◆ Data for processing:
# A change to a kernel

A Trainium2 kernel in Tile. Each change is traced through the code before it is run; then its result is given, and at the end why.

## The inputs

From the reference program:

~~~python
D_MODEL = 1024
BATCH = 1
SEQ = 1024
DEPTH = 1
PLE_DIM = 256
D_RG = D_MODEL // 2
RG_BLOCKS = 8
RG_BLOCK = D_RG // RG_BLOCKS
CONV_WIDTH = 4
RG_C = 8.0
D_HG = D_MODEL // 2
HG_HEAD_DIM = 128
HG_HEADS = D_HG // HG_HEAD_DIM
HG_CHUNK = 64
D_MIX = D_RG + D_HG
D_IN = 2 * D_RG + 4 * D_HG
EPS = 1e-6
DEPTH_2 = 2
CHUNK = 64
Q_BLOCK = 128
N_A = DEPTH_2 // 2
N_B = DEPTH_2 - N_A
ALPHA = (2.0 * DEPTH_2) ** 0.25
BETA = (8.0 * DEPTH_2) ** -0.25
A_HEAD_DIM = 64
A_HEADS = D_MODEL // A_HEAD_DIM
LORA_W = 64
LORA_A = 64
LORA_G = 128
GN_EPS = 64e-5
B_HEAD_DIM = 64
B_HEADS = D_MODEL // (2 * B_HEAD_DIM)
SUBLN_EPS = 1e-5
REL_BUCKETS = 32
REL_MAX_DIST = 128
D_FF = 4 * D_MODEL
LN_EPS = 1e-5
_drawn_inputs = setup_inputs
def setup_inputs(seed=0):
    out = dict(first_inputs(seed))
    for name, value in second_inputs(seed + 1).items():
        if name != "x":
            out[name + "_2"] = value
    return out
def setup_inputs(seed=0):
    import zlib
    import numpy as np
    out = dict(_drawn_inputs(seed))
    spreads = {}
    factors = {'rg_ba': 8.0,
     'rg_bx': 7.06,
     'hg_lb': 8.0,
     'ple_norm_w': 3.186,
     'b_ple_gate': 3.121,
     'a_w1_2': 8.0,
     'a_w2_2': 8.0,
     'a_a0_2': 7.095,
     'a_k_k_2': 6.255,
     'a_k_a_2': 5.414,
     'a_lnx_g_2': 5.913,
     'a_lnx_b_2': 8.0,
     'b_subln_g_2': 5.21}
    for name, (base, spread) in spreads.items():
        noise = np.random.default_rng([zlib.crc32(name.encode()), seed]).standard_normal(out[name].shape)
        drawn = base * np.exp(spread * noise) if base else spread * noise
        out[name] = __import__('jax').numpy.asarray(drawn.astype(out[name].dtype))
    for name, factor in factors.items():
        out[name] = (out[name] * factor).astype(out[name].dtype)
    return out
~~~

◆ Directions for this task: Transcribe the listing above in full, word for word.

◆ Exercise output:
# A change to a kernel

A Trainium2 kernel in Tile. Each change is traced through the code before it is run; then its result is given, and at the end why.

## The inputs

From the reference program:

~~~python
D_MODEL = 1024
BATCH = 1
SEQ = 1024
DEPTH = 1
PLE_DIM = 256
D_RG = D_MODEL // 2
RG_BLOCKS = 8
RG_BLOCK = D_RG // RG_BLOCKS
CONV_WIDTH = 4
RG_C = 8.0
D_HG = D_MODEL // 2
HG_HEAD_DIM = 128
HG_HEADS = D_HG // HG_HEAD_DIM
HG_CHUNK = 64
D_MIX = D_RG + D_HG
D_IN = 2 * D_RG + 4 * D_HG
EPS = 1e-6
DEPTH_2 = 2
CHUNK = 64
Q_BLOCK = 128
N_A = DEPTH_2 // 2
N_B = DEPTH_2 - N_A
ALPHA = (2.0 * DEPTH_2) ** 0.25
BETA = (8.0 * DEPTH_2) ** -0.25
A_HEAD_DIM = 64
A_HEADS = D_MODEL // A_HEAD_DIM
LORA_W = 64
LORA_A = 64
LORA_G = 128
GN_EPS = 64e-5
B_HEAD_DIM = 64
B_HEADS = D_MODEL // (2 * B_HEAD_DIM)
SUBLN_EPS = 1e-5
REL_BUCKETS = 32
REL_MAX_DIST = 128
D_FF = 4 * D_MODEL
LN_EPS = 1e-5
_drawn_inputs = setup_inputs
def setup_inputs(seed=0):
    out = dict(first_inputs(seed))
    for name, value in second_inputs(seed + 1).items():
        if name != "x":
            out[name + "_2"] = value
    return out
def setup_inputs(seed=0):
    import zlib
    import numpy as np
    out = dict(_drawn_inputs(seed))
    spreads = {}
    factors = {'rg_ba': 8.0,
     'rg_bx': 7.06,
     'hg_lb': 8.0,
     'ple_norm_w': 3.186,
     'b_ple_gate': 3.121,
     'a_w1_2': 8.0,
     'a_w2_2': 8.0,
     'a_a0_2': 7.095,
     'a_k_k_2': 6.255,
     'a_k_a_2': 5.414,
     'a_lnx_g_2': 5.913,
     'a_lnx_b_2': 8.0,
     'b_subln_g_2': 5.21}
    for name, (base, spread) in spreads.items():
        noise = np.random.default_rng([zlib.crc32(name.encode()), seed]).standard_normal(out[name].shape)
        drawn = base * np.exp(spread * noise) if base else spread * noise
        out[name] = __import__('jax').numpy.asarray(drawn.astype(out[name].dtype))
    for name, factor in factors.items():
        out[name] = (out[name] * factor).astype(out[name].dtype)
    return out
~~~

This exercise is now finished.